(Stored items)
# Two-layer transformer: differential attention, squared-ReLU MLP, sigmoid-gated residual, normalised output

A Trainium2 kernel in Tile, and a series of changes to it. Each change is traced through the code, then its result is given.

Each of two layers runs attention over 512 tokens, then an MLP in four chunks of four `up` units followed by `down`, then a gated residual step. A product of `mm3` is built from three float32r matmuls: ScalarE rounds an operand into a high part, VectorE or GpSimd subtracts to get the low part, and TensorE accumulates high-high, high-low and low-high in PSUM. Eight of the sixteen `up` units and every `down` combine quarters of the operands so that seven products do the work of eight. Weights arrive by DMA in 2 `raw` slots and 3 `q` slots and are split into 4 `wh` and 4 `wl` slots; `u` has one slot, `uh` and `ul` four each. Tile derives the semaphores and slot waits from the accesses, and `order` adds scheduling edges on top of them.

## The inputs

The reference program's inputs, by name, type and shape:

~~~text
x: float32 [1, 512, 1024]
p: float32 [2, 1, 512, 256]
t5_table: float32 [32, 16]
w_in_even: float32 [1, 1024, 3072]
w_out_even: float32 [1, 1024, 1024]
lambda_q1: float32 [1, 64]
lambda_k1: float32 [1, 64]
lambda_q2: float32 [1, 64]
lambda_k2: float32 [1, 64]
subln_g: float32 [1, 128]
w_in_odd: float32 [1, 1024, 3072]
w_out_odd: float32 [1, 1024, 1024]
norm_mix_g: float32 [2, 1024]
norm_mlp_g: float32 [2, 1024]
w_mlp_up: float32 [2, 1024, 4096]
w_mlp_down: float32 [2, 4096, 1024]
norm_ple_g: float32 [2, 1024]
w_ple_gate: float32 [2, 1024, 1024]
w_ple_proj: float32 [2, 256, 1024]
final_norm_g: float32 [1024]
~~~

Exercise instructions – The lines holding the word "inputs" are the answer. Pull them out of the records and copy them.

Answer section –
## The inputs
The reference program's inputs, by name, type and shape:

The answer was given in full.